— REQUIREMENT —
In the records below, find the line with "Together: the stretch" and the line with "had not expected.**". Print both exactly, along with every line between them, and no other line.

═══ EXTRACTED DATA

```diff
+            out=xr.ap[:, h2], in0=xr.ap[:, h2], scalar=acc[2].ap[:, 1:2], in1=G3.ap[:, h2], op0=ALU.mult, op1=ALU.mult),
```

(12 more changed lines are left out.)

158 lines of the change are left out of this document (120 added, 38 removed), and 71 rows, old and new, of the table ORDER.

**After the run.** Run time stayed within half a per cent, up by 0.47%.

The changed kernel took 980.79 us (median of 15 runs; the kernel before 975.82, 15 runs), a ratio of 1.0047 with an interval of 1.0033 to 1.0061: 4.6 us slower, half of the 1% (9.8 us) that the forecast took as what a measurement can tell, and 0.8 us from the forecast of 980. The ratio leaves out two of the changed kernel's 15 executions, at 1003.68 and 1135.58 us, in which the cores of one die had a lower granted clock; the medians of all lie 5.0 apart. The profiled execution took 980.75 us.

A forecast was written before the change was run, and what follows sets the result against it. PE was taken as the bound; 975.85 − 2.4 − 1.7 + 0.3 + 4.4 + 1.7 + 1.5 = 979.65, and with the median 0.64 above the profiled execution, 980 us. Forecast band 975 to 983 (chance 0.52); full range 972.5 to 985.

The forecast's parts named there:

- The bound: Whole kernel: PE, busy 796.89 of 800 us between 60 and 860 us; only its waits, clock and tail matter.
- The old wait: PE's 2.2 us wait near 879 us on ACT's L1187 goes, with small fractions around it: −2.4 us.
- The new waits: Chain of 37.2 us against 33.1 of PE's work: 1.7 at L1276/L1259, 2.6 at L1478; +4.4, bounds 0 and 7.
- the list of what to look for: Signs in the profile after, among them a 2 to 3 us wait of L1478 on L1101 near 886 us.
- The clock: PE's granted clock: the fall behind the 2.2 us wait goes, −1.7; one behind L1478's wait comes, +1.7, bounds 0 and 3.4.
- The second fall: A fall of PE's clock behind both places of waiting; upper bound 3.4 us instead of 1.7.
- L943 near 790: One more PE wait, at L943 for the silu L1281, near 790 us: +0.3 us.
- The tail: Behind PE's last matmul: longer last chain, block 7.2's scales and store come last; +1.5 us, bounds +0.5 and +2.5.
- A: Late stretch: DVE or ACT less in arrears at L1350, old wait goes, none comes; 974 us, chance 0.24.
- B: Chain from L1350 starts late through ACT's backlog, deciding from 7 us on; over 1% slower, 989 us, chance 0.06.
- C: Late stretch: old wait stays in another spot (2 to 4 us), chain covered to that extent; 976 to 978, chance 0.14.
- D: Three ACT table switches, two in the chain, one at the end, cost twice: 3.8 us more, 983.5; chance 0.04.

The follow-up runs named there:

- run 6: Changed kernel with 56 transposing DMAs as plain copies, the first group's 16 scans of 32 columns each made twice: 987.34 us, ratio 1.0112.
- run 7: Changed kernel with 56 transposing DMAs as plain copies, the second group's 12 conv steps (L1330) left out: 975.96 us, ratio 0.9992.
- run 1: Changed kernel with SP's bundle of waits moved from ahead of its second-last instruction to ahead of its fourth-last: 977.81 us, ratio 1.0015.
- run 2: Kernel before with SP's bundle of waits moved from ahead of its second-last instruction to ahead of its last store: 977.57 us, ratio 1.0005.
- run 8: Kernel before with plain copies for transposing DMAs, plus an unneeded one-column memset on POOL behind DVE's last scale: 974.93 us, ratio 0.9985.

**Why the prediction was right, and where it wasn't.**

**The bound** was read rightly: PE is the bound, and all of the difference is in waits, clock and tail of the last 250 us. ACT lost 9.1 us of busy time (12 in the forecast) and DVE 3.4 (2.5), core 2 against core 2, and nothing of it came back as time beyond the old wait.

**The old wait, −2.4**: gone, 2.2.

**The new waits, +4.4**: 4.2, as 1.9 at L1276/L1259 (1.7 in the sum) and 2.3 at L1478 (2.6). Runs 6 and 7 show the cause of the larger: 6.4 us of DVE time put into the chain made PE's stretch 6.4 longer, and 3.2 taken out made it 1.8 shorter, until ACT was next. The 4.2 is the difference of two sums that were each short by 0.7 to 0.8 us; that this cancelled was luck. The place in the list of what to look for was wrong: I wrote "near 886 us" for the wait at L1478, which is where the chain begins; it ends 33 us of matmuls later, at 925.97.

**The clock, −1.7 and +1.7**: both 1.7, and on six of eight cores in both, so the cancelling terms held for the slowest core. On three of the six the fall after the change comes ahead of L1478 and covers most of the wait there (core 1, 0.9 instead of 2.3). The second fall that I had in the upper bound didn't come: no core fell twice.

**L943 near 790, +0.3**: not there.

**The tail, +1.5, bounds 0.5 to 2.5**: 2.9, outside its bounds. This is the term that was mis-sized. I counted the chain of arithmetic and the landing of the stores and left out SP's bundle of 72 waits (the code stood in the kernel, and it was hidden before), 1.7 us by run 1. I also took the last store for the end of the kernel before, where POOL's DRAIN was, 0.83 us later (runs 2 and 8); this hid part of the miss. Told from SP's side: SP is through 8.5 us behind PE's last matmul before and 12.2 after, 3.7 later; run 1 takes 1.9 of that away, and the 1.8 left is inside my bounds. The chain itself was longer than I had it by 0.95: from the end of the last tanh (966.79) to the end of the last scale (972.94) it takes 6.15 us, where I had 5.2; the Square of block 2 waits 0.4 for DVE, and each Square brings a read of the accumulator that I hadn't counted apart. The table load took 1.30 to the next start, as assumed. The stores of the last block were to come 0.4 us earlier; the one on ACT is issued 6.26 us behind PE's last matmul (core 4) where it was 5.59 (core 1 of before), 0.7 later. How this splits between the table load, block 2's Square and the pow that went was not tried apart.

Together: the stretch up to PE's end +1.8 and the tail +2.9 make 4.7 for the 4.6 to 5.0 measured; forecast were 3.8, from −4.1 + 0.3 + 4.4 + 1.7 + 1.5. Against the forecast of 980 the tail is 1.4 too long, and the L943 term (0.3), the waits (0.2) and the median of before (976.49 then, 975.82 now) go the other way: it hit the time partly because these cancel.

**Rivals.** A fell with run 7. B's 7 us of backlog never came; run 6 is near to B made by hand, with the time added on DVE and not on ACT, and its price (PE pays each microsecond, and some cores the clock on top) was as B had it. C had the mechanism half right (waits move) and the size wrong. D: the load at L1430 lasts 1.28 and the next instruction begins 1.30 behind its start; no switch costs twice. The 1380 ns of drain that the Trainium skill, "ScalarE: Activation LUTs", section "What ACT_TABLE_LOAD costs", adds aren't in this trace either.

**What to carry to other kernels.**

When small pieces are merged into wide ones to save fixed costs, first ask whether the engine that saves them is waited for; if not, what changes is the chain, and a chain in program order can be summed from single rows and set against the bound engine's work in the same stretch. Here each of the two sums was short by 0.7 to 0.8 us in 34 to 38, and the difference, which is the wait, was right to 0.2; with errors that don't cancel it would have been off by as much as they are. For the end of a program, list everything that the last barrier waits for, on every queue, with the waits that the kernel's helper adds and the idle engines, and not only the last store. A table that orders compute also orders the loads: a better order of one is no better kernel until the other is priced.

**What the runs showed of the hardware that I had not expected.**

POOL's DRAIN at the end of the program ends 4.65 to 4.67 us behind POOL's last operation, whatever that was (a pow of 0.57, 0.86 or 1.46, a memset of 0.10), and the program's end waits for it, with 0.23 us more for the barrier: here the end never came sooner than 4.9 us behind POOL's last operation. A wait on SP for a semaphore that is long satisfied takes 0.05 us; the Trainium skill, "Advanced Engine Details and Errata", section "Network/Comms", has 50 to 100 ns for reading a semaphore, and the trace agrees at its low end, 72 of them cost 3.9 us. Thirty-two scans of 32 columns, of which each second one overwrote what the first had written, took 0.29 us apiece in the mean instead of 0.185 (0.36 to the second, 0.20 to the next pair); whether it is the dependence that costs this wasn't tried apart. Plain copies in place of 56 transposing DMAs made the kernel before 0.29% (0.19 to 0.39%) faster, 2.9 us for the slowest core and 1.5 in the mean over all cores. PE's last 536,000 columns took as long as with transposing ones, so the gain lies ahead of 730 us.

══════

— RESULT OF THIS TASK —
Together: the stretch up to PE's end +1.8 and the tail +2.9 make 4.7 for the 4.6 to 5.0 measured; forecast were 3.8, from −4.1 + 0.3 + 4.4 + 1.7 + 1.5. Against the forecast of 980 the tail is 1.4 too long, and the L943 term (0.3), the waits (0.2) and the median of before (976.49 then, 975.82 now) go the other way: it hit the time partly because these cancel.

**Rivals.** A fell with run 7. B's 7 us of backlog never came; run 6 is near to B made by hand, with the time added on DVE and not on ACT, and its price (PE pays each microsecond, and some cores the clock on top) was as B had it. C had the mechanism half right (waits move) and the size wrong. D: the load at L1430 lasts 1.28 and the next instruction begins 1.30 behind its start; no switch costs twice. The 1380 ns of drain that the Trainium skill, "ScalarE: Activation LUTs", section "What ACT_TABLE_LOAD costs", adds aren't in this trace either.

**What to carry to other kernels.**

When small pieces are merged into wide ones to save fixed costs, first ask whether the engine that saves them is waited for; if not, what changes is the chain, and a chain in program order can be summed from single rows and set against the bound engine's work in the same stretch. Here each of the two sums was short by 0.7 to 0.8 us in 34 to 38, and the difference, which is the wait, was right to 0.2; with errors that don't cancel it would have been off by as much as they are. For the end of a program, list everything that the last barrier waits for, on every queue, with the waits that the kernel's helper adds and the idle engines, and not only the last store. A table that orders compute also orders the loads: a better order of one is no better kernel until the other is priced.

**What the runs showed of the hardware that I had not expected.**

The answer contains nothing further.